(Source records)
+++
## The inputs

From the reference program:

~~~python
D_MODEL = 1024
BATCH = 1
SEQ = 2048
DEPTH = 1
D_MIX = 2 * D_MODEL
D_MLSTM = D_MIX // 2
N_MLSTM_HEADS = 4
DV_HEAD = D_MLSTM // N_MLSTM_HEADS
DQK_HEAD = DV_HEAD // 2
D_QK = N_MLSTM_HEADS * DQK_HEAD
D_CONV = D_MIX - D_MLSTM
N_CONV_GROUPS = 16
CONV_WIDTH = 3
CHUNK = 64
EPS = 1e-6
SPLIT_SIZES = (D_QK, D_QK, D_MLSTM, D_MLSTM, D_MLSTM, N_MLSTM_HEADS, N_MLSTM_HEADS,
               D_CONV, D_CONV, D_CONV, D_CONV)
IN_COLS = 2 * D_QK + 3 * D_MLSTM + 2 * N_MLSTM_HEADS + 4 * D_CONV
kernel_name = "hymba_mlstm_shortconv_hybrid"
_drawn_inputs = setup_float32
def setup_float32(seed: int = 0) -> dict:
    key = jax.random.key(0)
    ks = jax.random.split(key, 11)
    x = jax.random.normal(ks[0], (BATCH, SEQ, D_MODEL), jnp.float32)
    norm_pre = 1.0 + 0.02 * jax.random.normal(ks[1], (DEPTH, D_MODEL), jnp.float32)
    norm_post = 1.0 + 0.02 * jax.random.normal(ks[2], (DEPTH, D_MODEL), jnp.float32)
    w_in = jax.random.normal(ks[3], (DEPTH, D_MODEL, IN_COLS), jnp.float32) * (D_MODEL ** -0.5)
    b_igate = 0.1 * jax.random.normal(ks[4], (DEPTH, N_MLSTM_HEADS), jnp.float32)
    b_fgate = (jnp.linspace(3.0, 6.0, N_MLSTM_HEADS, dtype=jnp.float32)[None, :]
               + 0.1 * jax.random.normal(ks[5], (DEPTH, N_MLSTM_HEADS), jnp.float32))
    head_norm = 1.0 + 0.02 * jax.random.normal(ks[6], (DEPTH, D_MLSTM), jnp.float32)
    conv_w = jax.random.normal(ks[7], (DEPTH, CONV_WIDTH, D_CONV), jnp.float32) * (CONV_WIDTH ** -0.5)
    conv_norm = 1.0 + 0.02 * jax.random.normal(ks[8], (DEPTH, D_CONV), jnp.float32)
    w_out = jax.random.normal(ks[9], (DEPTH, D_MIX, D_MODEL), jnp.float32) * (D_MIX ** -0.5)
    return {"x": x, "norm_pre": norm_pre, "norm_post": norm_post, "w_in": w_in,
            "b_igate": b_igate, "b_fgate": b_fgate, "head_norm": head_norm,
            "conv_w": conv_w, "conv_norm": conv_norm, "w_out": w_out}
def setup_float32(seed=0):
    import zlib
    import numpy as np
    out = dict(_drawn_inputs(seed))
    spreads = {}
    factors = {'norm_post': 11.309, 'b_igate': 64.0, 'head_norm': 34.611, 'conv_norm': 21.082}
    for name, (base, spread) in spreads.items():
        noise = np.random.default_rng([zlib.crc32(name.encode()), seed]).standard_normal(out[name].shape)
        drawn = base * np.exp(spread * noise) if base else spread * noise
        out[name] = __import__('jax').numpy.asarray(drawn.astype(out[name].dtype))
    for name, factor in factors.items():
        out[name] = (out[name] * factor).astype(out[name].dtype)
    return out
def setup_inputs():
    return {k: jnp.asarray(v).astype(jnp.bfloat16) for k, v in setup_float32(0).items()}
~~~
+++
Task item:
Find the word "dict" in the records and pull out each line that has it.

Solution to the exercise:
def setup_float32(seed: int = 0) -> dict:
    out = dict(_drawn_inputs(seed))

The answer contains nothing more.